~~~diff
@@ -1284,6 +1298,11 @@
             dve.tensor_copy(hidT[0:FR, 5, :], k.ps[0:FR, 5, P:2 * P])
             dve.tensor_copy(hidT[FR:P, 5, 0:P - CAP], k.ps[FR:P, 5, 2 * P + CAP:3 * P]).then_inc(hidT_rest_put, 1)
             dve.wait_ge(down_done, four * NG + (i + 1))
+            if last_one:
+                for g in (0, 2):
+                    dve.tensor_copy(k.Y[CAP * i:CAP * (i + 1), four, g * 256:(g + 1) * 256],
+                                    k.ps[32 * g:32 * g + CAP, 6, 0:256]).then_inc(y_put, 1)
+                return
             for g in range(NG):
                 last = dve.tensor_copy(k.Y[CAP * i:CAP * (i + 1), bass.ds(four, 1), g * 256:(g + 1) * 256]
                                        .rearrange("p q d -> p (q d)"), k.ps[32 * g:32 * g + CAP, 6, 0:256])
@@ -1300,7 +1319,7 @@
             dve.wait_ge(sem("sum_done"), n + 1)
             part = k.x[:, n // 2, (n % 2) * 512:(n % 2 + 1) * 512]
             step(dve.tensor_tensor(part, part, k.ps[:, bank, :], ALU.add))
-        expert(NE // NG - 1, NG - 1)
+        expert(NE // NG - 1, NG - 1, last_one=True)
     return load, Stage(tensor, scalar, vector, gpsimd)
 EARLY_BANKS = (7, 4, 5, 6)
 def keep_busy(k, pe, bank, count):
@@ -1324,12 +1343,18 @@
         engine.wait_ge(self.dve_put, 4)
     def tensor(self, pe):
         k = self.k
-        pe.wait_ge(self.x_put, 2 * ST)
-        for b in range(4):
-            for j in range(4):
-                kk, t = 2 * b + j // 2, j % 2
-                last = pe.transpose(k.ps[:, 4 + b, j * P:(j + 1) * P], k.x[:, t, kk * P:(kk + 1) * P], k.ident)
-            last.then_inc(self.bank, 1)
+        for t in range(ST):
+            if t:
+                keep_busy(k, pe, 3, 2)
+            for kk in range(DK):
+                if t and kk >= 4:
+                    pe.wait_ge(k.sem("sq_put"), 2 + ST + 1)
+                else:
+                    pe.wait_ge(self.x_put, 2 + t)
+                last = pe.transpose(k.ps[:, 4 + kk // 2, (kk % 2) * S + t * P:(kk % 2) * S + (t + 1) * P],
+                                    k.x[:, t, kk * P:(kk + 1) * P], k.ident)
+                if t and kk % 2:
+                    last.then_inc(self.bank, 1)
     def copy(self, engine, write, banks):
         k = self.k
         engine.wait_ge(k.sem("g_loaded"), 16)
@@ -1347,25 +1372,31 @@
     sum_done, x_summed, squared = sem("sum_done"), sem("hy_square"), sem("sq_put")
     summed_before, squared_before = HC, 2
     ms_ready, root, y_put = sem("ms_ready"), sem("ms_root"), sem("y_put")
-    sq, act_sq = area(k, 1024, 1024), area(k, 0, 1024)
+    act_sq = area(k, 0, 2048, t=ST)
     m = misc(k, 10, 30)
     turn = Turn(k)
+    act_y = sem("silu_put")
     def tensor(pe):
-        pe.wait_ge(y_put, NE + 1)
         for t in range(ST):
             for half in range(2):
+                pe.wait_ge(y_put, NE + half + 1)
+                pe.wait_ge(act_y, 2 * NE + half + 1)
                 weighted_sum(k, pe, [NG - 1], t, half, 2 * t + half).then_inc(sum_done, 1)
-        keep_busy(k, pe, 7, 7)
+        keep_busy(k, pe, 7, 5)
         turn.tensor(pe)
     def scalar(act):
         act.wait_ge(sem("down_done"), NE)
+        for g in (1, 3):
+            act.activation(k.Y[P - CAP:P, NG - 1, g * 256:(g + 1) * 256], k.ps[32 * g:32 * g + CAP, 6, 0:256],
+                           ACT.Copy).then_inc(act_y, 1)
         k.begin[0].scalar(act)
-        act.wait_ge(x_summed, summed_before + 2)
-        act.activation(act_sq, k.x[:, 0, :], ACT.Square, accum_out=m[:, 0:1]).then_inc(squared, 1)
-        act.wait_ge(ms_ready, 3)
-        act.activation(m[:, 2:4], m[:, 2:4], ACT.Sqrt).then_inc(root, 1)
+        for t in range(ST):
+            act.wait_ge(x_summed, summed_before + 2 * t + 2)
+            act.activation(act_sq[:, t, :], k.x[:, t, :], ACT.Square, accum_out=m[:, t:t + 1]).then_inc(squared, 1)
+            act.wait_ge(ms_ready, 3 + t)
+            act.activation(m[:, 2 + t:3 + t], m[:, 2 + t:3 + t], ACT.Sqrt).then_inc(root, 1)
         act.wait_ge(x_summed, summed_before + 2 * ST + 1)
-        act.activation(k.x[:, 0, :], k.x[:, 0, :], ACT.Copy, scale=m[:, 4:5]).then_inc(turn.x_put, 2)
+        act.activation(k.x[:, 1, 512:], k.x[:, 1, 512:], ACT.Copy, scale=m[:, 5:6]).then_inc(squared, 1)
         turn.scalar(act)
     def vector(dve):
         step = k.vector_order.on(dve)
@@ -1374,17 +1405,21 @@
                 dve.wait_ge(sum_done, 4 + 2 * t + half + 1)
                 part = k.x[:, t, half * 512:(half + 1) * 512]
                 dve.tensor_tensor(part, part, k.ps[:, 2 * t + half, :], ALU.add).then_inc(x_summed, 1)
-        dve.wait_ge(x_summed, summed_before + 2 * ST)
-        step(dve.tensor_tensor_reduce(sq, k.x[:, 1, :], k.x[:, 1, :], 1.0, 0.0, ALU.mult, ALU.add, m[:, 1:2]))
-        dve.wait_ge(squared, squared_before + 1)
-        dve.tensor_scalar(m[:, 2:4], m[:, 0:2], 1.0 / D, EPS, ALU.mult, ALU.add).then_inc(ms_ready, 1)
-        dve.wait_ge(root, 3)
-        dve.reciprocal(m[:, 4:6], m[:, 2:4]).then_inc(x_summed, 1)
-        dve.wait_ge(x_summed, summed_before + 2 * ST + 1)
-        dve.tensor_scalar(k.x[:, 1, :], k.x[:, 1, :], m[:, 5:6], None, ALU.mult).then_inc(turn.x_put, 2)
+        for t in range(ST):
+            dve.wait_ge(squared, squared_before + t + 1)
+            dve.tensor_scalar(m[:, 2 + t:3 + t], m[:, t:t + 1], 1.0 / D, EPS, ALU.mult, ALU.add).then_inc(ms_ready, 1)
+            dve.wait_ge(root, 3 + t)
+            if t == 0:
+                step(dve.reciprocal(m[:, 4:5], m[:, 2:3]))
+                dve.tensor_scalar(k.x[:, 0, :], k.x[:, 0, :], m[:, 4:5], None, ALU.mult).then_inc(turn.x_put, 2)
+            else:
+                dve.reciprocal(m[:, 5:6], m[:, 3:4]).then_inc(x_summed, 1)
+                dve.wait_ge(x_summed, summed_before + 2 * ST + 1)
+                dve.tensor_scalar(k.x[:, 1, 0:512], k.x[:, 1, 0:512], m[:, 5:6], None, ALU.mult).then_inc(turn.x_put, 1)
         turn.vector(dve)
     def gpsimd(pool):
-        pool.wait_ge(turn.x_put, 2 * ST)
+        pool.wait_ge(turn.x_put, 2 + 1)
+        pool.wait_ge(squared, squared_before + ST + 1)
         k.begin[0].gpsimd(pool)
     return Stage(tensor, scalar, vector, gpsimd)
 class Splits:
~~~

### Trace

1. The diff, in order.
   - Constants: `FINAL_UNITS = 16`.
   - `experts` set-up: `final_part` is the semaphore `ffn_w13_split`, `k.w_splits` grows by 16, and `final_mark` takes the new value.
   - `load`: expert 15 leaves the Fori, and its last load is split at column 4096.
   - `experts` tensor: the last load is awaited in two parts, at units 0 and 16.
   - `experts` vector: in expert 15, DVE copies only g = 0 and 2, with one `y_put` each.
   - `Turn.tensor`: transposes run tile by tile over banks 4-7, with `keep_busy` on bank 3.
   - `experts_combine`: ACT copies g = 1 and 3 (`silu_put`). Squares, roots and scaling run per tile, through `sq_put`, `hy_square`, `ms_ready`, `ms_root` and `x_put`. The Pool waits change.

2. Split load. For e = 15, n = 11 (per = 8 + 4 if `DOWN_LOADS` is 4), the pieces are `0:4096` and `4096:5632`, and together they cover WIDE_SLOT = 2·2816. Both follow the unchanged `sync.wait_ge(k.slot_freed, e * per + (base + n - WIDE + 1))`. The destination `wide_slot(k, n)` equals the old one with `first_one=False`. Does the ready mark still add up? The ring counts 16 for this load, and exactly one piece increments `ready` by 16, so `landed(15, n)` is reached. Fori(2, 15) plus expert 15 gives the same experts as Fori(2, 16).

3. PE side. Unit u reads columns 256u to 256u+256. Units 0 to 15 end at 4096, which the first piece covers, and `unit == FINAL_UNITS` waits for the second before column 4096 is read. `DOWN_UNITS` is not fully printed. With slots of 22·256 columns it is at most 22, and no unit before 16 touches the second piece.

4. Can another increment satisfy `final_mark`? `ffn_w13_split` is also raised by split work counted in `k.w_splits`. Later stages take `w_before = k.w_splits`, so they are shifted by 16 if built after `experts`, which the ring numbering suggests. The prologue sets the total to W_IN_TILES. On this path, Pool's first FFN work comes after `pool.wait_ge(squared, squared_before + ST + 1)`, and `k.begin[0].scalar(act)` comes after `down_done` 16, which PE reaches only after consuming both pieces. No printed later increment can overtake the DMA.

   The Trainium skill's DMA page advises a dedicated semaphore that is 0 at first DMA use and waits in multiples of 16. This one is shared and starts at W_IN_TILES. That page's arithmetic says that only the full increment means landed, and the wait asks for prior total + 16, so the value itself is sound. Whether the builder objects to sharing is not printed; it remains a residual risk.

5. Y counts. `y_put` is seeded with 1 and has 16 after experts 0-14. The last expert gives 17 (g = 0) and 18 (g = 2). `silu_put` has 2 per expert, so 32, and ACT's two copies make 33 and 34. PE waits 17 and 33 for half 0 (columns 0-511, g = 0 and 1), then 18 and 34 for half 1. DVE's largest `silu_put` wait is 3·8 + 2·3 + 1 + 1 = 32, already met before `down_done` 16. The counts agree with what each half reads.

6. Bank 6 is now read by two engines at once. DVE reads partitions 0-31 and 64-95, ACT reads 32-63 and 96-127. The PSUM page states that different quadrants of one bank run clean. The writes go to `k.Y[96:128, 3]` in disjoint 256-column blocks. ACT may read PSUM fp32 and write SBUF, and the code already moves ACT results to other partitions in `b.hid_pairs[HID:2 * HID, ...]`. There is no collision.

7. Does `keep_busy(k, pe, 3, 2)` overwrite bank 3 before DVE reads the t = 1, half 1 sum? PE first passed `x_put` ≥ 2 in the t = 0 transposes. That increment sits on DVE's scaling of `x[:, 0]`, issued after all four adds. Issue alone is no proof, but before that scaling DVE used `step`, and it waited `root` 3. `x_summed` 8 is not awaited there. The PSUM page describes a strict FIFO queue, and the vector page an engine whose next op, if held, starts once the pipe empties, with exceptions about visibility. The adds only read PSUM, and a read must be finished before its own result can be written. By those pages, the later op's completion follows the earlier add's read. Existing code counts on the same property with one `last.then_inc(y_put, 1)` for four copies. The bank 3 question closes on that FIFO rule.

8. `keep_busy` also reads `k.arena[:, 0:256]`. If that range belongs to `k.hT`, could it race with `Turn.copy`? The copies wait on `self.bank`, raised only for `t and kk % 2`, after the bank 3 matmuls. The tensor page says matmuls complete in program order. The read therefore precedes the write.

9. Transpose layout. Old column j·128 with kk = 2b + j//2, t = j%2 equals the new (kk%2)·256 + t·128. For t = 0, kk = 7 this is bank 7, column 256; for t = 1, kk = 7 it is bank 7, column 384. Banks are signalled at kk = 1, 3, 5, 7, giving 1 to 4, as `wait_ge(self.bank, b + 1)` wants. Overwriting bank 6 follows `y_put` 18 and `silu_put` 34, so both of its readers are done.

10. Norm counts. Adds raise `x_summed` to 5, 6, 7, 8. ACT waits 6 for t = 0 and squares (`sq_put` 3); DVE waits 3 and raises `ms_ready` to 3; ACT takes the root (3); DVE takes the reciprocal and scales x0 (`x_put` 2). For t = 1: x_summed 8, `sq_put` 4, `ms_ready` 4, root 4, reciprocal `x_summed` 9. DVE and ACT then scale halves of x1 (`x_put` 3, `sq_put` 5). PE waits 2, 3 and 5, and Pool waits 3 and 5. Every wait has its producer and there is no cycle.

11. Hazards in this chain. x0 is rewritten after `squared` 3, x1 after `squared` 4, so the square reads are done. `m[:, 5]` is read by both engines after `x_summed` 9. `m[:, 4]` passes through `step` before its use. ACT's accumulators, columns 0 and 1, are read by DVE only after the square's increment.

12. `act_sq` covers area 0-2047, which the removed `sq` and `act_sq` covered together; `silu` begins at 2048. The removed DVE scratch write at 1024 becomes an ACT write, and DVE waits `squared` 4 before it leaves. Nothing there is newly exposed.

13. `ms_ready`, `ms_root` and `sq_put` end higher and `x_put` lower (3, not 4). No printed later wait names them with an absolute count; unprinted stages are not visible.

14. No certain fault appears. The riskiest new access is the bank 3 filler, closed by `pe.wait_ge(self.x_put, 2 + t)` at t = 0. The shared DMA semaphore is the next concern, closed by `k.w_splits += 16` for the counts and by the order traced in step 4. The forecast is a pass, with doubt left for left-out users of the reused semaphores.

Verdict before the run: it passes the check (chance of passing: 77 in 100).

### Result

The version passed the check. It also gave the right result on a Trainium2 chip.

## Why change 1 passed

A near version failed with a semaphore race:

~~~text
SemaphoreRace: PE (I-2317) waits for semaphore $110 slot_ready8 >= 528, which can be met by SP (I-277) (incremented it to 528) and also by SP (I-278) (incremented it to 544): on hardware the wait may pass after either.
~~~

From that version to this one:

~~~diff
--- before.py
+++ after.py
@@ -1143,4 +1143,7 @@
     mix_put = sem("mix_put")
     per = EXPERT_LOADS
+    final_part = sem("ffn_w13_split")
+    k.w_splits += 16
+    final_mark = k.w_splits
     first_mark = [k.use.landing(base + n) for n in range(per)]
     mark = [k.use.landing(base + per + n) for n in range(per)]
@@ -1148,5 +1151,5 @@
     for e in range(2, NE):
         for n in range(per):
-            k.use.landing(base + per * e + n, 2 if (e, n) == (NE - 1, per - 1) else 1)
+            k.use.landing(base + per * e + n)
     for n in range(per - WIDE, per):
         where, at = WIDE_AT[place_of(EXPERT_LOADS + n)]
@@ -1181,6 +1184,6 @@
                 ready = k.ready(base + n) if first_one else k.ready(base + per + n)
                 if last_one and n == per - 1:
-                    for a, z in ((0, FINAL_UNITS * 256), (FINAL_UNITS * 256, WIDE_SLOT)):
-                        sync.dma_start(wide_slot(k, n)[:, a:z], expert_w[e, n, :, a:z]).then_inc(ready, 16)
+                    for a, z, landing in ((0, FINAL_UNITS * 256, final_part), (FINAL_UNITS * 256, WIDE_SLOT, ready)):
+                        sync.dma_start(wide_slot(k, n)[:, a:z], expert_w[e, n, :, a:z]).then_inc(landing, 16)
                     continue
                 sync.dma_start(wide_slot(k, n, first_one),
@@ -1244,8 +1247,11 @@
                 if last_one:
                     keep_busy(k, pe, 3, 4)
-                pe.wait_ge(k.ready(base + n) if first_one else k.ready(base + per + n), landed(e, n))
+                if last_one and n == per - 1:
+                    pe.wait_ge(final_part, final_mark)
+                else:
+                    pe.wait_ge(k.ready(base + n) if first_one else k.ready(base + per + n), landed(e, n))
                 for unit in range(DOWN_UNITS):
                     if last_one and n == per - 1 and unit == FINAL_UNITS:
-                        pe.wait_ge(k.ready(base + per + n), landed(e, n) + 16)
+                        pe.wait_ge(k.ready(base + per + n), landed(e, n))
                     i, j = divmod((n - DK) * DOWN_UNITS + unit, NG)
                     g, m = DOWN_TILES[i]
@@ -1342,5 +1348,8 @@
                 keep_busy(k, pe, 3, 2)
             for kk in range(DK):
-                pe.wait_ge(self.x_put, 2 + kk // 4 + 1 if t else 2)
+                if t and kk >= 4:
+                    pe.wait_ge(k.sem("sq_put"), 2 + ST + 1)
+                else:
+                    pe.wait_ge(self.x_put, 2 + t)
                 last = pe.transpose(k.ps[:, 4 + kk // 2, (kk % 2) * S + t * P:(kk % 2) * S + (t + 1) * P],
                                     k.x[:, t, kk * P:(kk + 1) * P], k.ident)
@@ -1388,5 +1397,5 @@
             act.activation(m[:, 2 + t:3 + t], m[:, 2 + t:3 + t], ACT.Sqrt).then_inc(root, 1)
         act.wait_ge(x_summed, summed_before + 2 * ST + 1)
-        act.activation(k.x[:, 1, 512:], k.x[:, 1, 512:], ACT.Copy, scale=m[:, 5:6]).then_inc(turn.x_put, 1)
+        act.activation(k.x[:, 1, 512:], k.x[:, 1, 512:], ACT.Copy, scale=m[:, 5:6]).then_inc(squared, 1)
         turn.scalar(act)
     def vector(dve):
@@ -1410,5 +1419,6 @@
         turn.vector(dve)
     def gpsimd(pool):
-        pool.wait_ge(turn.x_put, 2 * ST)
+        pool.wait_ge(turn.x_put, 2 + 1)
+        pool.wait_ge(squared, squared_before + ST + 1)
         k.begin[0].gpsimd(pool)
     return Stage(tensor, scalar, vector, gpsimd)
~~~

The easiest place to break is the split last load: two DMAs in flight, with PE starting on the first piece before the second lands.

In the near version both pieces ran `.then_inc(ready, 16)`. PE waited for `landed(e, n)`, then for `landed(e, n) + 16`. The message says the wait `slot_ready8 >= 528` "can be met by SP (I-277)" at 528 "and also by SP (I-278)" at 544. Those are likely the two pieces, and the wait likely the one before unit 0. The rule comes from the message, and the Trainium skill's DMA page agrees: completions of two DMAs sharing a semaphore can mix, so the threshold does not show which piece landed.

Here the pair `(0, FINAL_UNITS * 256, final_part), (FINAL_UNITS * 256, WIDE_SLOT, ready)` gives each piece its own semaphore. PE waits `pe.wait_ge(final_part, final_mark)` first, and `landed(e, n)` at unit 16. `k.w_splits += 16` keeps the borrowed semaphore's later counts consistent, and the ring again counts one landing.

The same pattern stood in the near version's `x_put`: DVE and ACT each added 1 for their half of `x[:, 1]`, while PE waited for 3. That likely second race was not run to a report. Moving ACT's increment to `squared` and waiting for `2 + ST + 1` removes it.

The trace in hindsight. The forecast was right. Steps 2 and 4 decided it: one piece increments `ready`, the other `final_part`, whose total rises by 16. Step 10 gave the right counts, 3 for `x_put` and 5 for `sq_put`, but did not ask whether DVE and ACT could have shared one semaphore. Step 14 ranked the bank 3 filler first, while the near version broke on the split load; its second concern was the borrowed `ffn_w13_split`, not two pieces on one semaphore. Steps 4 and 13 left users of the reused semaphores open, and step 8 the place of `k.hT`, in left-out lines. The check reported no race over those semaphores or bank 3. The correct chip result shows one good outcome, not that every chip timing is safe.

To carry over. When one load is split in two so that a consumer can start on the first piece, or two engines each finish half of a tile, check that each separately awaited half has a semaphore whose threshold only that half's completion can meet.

_About this task:_ Reproduce only the lines above, starting at the line with "that FIFO rule." and ending at the line with "precedes the write.", exactly as written.

_Completed exercise:_
7. Does `keep_busy(k, pe, 3, 2)` overwrite bank 3 before DVE reads the t = 1, half 1 sum? PE first passed `x_put` ≥ 2 in the t = 0 transposes. That increment sits on DVE's scaling of `x[:, 0]`, issued after all four adds. Issue alone is no proof, but before that scaling DVE used `step`, and it waited `root` 3. `x_summed` 8 is not awaited there. The PSUM page describes a strict FIFO queue, and the vector page an engine whose next op, if held, starts once the pipe empties, with exceptions about visibility. The adds only read PSUM, and a read must be finished before its own result can be written. By those pages, the later op's completion follows the earlier add's read. Existing code counts on the same property with one `last.then_inc(y_put, 1)` for four copies. The bank 3 question closes on that FIFO rule.

8. `keep_busy` also reads `k.arena[:, 0:256]`. If that range belongs to `k.hT`, could it race with `Turn.copy`? The copies wait on `self.bank`, raised only for `t and kk % 2`, after the bank 3 matmuls. The tensor page says matmuls complete in program order. The read therefore precedes the write.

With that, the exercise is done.